Records from a dataset:
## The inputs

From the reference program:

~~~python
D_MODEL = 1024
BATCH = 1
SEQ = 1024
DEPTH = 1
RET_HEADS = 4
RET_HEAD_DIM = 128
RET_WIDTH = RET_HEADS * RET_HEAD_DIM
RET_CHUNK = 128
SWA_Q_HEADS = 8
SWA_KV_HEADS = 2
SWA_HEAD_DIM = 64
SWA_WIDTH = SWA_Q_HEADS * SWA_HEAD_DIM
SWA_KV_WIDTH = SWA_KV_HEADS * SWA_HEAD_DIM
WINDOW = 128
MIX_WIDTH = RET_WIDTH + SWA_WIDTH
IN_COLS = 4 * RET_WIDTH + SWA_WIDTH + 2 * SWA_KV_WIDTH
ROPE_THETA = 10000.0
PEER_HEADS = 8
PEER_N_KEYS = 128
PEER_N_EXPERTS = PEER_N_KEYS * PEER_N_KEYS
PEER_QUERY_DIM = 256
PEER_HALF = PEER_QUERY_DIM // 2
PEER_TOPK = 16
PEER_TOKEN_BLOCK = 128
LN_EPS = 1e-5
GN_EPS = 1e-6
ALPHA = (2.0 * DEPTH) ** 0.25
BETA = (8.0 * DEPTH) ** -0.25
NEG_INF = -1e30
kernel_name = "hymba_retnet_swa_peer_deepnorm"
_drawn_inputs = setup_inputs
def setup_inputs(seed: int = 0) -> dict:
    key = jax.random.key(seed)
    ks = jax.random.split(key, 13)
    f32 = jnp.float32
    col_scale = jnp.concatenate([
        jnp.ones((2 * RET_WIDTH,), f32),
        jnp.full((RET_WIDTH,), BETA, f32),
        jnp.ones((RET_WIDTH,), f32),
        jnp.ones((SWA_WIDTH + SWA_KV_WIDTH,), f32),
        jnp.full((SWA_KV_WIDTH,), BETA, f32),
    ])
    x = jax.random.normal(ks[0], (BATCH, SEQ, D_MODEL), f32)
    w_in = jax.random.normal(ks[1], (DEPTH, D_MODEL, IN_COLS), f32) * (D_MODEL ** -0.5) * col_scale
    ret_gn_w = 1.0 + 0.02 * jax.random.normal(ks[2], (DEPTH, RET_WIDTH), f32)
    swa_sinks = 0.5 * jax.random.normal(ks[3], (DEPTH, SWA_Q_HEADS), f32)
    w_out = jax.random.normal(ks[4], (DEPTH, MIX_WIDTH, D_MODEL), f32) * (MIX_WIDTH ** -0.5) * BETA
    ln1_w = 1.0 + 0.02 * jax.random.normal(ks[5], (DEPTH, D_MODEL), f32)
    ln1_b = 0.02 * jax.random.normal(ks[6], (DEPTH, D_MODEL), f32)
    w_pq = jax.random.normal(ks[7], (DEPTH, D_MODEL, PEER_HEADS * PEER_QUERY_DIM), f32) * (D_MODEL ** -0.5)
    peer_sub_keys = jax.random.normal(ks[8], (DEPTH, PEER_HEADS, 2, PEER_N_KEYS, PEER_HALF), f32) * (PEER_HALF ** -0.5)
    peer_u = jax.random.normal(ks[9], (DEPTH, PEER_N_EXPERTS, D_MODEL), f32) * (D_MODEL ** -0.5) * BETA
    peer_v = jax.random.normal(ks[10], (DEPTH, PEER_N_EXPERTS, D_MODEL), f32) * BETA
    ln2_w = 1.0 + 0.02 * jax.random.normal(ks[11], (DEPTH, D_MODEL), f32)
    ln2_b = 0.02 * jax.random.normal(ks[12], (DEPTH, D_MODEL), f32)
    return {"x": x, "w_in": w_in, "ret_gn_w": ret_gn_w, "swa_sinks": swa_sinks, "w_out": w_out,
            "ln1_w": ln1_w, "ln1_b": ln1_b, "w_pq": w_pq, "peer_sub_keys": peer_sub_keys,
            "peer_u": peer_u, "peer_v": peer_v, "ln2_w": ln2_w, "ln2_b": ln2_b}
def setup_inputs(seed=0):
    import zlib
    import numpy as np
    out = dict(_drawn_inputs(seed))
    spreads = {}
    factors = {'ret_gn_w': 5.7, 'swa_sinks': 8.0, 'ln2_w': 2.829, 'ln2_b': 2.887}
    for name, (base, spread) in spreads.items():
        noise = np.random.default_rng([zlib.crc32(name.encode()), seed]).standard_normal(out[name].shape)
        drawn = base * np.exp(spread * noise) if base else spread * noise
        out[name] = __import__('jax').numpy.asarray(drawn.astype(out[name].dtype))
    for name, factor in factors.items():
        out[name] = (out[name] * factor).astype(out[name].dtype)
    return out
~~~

### Goal of the exercise
Give back exactly the lines running from the line that has "for name, (base, spread)" to the end of the entries above.

### Output of the task
    for name, (base, spread) in spreads.items():
        noise = np.random.default_rng([zlib.crc32(name.encode()), seed]).standard_normal(out[name].shape)
        drawn = base * np.exp(spread * noise) if base else spread * noise
        out[name] = __import__('jax').numpy.asarray(drawn.astype(out[name].dtype))
    for name, factor in factors.items():
        out[name] = (out[name] * factor).astype(out[name].dtype)
    return out
~~~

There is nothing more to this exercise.